[What to work on] From the entries below, return exactly the lines beginning at the one that contains "Nothing printed from" and ending at the one that contains "## The review in hindsight", both of them included, and only those lines.

[Data under study]
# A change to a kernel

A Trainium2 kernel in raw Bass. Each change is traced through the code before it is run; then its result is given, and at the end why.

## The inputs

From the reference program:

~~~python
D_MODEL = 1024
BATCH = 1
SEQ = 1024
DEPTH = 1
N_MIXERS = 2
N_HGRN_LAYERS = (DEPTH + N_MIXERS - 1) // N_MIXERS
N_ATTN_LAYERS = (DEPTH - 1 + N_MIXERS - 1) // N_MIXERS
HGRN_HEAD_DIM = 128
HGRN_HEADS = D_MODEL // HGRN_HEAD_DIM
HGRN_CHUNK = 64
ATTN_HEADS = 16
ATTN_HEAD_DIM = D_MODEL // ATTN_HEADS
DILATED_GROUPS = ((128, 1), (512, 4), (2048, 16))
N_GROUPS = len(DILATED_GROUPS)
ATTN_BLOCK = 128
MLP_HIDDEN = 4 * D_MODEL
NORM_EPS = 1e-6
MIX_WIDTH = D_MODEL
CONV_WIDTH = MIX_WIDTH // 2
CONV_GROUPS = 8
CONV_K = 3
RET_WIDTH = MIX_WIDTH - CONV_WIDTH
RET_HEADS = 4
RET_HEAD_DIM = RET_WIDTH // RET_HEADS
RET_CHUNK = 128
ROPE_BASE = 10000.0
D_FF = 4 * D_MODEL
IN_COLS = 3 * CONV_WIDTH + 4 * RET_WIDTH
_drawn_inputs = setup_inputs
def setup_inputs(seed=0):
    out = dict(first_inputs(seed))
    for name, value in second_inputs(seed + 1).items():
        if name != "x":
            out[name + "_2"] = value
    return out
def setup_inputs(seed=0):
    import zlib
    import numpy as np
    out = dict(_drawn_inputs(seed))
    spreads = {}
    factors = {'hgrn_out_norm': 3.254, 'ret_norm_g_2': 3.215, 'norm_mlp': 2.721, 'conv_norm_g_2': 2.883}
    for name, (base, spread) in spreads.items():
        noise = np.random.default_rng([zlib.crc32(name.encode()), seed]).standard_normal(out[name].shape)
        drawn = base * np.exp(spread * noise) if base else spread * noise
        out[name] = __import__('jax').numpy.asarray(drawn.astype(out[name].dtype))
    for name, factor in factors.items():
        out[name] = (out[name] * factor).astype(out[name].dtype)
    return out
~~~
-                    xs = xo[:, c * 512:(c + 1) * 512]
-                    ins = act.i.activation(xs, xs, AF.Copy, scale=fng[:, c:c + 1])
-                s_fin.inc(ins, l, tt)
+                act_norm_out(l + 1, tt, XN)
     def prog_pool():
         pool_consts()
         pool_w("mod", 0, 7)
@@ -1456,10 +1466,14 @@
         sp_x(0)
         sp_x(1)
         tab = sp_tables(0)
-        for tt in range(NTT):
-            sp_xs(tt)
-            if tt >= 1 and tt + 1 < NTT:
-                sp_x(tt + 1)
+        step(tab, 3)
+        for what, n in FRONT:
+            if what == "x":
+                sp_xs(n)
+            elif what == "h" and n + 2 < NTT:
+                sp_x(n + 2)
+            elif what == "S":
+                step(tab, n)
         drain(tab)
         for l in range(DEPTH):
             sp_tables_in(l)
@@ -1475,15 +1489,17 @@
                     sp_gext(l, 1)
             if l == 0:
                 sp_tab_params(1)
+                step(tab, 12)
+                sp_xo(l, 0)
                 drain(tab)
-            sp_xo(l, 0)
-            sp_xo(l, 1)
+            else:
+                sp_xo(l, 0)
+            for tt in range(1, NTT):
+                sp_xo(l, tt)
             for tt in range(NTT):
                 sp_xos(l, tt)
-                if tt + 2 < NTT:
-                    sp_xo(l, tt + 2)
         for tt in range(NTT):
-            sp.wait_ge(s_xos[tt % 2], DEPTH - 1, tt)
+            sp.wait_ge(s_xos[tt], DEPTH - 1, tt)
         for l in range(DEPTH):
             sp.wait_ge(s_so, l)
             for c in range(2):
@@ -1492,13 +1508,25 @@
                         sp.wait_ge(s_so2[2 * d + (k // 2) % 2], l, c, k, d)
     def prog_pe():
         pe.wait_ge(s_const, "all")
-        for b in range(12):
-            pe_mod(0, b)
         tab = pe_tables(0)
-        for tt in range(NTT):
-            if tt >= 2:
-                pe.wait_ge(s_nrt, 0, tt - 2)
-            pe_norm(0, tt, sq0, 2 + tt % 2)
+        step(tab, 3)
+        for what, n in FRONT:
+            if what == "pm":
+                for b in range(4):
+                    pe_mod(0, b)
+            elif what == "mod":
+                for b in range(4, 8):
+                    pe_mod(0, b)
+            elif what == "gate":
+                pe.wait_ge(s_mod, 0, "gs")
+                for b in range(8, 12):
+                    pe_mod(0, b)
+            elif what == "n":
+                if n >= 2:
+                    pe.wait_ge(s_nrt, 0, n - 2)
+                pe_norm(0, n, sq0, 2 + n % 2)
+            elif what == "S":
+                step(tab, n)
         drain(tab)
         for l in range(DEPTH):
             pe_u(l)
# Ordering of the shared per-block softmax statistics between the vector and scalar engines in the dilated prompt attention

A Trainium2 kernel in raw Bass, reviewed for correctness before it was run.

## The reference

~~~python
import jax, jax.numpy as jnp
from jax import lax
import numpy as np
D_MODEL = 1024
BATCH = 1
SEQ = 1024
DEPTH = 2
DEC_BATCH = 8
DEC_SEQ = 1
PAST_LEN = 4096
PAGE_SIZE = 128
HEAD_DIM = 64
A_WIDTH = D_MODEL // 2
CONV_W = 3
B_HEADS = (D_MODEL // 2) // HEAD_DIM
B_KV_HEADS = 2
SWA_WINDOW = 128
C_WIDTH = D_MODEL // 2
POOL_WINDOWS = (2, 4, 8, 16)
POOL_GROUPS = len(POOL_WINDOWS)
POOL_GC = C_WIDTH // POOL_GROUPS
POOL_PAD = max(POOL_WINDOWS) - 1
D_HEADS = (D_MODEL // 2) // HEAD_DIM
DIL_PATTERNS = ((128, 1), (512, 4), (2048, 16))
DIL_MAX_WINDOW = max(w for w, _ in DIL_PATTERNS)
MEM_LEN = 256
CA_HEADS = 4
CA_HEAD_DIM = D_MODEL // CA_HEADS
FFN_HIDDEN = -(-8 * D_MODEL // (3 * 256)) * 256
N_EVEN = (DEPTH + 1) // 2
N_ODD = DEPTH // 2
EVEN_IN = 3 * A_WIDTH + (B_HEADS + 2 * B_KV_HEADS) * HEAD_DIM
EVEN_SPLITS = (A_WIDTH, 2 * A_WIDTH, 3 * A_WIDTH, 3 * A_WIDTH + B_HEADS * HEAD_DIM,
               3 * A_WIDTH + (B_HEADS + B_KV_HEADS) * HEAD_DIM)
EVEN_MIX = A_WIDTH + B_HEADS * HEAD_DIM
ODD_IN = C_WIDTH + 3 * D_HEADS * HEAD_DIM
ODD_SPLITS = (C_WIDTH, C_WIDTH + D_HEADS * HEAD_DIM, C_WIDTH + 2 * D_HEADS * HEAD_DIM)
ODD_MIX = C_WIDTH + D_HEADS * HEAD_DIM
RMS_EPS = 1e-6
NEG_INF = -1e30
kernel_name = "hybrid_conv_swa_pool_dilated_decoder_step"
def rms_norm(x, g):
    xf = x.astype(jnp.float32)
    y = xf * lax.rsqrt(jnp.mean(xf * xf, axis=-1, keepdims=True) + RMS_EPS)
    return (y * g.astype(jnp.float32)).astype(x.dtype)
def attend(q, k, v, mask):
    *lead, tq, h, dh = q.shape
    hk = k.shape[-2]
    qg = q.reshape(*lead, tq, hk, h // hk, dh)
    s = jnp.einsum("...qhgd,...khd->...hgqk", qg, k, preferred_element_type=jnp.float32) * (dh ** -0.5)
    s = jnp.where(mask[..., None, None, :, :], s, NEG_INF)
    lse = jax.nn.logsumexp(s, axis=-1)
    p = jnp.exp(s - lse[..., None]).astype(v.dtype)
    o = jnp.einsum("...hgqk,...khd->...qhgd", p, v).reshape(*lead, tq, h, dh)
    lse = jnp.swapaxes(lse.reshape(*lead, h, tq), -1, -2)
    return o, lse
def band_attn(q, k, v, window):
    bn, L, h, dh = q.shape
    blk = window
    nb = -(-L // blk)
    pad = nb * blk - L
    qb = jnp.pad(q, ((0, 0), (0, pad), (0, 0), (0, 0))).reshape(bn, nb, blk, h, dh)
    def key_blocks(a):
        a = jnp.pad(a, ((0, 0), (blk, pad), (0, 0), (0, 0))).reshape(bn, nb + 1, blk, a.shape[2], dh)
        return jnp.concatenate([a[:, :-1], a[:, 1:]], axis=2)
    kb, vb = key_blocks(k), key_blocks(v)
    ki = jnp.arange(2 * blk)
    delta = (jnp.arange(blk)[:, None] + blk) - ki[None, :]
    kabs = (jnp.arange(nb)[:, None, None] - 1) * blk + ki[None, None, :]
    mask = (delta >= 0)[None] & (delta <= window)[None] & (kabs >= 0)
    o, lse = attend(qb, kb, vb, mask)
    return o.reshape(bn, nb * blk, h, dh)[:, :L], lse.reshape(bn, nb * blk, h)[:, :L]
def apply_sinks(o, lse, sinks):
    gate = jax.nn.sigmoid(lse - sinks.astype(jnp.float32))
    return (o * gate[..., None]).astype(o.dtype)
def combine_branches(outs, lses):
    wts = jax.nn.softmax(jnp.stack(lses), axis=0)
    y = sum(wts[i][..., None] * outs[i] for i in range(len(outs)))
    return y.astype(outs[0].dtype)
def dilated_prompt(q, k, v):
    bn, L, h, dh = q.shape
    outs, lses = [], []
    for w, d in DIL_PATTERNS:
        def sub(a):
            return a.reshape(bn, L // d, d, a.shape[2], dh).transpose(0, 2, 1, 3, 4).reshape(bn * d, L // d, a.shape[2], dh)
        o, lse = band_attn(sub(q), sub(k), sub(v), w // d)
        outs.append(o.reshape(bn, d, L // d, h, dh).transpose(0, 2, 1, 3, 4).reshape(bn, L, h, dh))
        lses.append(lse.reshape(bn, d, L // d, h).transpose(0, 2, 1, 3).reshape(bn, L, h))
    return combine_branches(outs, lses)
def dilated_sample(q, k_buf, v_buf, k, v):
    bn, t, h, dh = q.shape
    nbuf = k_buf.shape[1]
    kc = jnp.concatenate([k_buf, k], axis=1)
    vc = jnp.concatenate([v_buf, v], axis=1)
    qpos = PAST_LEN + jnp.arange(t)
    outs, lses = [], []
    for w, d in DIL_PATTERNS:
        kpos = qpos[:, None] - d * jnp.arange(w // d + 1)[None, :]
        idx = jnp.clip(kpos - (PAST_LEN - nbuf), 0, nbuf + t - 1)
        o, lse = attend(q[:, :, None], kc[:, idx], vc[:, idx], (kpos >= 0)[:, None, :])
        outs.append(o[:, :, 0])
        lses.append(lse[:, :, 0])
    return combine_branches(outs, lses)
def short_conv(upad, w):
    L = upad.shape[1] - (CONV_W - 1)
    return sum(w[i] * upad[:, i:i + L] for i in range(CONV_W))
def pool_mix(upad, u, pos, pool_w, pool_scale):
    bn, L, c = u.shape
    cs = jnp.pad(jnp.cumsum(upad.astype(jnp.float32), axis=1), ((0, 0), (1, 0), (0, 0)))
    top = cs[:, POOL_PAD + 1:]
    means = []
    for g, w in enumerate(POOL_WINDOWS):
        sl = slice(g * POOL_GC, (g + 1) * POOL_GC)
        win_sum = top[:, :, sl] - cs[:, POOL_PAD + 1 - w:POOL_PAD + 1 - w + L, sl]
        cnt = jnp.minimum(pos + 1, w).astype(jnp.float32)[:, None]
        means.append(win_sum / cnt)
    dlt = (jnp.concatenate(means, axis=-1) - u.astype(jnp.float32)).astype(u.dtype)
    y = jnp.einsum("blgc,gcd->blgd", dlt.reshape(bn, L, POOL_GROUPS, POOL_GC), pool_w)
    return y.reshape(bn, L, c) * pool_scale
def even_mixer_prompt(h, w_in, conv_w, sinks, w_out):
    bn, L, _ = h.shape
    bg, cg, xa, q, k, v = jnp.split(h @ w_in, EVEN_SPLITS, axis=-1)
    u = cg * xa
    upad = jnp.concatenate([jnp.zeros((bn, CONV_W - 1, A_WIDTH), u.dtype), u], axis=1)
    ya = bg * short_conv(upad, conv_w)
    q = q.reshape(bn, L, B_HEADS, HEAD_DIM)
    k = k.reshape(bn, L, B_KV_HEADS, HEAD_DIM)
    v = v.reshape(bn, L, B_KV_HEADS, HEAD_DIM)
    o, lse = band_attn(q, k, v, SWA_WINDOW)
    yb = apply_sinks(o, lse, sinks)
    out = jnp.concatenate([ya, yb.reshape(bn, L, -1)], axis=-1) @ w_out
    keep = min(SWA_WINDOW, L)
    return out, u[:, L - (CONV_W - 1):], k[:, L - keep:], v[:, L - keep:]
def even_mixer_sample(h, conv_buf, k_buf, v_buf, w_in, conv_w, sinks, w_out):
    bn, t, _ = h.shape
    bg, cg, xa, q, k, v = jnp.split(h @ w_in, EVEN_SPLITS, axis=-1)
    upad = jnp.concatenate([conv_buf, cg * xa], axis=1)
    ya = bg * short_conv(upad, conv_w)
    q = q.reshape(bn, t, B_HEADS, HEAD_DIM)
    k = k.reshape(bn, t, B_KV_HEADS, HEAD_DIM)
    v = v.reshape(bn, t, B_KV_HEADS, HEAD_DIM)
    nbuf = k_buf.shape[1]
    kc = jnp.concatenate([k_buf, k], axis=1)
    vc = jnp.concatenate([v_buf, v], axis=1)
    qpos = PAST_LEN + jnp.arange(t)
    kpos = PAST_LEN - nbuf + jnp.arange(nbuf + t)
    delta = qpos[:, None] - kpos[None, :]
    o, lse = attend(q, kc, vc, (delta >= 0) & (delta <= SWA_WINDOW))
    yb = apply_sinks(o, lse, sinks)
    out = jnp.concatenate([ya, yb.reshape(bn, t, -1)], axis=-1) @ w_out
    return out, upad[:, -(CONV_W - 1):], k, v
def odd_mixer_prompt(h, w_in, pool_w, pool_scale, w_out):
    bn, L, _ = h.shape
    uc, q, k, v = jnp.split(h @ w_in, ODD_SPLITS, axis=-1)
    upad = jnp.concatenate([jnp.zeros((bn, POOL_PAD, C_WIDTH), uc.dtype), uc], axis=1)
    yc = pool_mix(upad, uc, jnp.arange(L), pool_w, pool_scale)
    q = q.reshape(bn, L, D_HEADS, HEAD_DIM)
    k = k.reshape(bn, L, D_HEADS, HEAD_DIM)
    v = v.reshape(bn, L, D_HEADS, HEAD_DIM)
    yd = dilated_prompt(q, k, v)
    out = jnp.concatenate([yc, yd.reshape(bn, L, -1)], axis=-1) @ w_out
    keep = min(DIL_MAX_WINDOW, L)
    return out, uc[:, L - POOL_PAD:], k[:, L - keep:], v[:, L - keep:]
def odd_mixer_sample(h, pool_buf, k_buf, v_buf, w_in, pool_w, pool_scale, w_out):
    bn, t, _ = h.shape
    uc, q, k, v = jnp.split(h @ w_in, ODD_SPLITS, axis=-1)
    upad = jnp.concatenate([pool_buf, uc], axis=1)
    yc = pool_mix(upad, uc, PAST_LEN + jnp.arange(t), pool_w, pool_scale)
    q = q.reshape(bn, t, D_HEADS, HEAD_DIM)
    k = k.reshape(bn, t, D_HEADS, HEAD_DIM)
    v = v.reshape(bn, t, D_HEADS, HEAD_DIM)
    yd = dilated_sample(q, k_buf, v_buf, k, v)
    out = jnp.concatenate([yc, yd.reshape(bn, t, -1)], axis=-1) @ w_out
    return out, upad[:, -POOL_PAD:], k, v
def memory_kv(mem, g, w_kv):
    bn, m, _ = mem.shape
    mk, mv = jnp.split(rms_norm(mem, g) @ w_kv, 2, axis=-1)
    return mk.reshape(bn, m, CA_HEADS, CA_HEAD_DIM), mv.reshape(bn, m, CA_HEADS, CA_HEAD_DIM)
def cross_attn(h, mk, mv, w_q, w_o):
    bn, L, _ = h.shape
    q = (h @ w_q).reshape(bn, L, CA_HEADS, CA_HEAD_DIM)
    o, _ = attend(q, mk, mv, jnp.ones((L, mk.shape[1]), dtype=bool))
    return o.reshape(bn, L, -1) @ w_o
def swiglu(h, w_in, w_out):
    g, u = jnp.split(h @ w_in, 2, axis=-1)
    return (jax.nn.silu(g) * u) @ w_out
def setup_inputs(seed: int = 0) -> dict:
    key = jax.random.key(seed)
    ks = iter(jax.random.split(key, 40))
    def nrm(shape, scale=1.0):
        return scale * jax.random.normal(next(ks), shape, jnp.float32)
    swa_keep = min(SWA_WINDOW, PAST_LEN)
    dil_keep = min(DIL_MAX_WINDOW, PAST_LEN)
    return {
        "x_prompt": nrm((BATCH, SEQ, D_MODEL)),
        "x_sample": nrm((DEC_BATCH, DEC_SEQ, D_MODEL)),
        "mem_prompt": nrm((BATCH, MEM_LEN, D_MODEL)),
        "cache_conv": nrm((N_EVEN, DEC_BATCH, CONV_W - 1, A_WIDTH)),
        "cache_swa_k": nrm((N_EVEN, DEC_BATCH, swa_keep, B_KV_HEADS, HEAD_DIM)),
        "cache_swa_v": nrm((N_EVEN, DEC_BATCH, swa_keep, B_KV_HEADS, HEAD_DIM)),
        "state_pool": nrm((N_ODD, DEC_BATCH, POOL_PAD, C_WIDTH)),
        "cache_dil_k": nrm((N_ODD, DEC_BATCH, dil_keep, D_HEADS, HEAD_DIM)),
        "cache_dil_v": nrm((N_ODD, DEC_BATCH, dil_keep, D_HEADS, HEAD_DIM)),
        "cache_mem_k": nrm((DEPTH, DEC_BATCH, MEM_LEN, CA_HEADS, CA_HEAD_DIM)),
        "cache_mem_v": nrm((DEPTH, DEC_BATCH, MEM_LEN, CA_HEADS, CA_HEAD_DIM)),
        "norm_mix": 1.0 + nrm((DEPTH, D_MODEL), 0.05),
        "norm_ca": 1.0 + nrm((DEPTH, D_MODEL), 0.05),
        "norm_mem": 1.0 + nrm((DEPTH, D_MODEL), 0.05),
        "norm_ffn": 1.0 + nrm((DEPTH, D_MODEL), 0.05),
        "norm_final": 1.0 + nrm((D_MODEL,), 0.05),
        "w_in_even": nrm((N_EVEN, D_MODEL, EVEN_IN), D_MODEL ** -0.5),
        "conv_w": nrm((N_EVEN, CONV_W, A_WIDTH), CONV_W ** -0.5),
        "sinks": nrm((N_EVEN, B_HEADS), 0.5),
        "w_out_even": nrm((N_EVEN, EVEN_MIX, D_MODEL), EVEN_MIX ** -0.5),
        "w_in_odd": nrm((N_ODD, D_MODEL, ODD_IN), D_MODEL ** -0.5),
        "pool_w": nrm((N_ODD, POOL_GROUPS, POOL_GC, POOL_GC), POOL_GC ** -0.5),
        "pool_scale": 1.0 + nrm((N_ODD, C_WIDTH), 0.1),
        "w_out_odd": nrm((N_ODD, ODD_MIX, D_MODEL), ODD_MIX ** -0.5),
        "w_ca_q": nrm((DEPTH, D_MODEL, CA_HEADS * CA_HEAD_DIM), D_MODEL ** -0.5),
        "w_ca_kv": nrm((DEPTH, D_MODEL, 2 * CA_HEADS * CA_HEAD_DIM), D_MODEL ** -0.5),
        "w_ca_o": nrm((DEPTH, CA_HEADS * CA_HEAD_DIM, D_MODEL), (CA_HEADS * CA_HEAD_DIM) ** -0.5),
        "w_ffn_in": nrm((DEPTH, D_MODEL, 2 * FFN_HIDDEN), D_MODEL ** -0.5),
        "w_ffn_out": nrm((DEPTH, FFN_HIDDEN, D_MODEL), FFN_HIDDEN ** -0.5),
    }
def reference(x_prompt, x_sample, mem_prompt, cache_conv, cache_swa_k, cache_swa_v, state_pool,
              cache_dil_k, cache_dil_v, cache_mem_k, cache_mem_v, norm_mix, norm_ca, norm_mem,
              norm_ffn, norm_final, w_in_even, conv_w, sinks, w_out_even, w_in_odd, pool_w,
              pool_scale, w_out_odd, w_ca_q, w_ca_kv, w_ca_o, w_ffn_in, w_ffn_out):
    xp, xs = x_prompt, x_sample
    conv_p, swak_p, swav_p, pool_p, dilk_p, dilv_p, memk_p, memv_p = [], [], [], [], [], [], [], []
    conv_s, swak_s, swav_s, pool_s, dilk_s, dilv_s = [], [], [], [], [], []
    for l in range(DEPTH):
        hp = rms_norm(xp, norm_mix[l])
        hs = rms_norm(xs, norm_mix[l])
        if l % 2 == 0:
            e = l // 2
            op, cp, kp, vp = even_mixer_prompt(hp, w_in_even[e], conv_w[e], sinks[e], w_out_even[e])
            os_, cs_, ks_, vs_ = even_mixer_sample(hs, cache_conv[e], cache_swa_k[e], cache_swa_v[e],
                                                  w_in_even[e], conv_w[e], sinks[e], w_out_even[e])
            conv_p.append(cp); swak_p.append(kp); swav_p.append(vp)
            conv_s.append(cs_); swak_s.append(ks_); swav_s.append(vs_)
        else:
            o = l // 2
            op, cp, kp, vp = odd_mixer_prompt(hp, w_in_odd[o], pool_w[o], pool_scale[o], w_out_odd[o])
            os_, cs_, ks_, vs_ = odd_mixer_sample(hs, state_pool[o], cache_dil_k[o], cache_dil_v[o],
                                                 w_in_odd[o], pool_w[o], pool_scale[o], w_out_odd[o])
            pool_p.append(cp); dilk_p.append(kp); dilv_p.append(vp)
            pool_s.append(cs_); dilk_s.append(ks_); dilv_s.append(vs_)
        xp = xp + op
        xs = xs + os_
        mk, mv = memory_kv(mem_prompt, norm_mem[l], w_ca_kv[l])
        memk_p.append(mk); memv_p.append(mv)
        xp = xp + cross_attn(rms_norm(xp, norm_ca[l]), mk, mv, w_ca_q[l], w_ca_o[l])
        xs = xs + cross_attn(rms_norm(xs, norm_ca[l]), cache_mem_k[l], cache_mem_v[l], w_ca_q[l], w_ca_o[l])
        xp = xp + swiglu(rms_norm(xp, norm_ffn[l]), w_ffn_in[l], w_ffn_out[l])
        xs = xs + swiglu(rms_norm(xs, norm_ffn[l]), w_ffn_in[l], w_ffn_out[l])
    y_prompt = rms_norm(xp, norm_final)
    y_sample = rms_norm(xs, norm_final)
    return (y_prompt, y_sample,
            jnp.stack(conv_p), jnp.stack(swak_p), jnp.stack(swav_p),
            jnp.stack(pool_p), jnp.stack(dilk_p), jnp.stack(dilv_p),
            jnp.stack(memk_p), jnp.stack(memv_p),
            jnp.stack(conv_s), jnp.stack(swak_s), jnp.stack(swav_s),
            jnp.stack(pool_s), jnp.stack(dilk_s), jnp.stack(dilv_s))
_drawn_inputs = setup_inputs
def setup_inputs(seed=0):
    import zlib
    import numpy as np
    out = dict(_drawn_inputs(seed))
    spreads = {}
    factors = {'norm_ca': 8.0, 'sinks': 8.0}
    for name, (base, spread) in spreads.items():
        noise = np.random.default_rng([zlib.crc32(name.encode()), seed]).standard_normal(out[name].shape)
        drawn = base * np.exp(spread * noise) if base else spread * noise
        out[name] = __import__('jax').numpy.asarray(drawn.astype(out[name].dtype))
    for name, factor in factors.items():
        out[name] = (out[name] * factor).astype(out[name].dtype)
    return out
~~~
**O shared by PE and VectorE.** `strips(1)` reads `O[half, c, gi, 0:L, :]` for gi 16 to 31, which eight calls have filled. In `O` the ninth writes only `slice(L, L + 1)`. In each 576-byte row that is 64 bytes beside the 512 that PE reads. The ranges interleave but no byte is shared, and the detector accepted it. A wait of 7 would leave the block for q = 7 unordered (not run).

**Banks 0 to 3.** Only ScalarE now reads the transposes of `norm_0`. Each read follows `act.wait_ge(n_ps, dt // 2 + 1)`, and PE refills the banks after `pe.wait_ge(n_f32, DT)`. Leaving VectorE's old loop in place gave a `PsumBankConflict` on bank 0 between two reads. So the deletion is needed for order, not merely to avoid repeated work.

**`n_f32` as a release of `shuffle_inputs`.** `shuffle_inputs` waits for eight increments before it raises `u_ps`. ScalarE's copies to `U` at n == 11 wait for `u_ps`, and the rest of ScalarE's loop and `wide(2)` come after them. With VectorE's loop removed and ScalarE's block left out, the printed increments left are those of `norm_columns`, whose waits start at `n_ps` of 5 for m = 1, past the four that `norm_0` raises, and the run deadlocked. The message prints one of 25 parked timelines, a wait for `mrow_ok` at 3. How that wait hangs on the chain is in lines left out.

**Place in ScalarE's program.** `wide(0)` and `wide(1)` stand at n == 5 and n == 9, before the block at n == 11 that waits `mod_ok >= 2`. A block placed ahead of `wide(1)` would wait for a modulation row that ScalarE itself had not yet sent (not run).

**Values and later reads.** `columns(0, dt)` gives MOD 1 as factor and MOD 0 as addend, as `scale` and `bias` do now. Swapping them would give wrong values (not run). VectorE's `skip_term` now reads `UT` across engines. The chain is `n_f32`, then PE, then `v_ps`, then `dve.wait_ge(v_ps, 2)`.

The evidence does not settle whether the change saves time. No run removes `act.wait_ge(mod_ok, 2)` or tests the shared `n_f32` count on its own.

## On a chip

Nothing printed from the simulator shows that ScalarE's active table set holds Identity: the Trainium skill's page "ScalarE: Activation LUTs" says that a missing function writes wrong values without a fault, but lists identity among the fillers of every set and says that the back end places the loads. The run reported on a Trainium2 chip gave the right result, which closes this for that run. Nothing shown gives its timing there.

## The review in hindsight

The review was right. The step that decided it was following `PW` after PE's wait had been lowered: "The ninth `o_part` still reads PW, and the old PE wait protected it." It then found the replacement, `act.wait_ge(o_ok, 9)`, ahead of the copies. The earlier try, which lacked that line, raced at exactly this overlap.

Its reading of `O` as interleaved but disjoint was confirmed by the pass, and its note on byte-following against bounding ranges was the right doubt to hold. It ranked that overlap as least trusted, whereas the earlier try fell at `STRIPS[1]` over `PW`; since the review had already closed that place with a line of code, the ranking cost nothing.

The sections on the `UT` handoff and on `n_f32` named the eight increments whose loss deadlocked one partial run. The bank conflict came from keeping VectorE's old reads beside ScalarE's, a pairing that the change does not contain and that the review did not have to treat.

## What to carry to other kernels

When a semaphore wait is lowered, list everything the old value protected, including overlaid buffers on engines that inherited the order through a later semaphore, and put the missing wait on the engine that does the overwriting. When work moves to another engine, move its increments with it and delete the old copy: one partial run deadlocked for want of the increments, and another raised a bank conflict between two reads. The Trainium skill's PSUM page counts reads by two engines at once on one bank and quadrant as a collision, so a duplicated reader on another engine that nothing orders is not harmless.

[Task solution]
Nothing printed from the simulator shows that ScalarE's active table set holds Identity: the Trainium skill's page "ScalarE: Activation LUTs" says that a missing function writes wrong values without a fault, but lists identity among the fillers of every set and says that the back end places the loads. The run reported on a Trainium2 chip gave the right result, which closes this for that run. Nothing shown gives its timing there.

## The review in hindsight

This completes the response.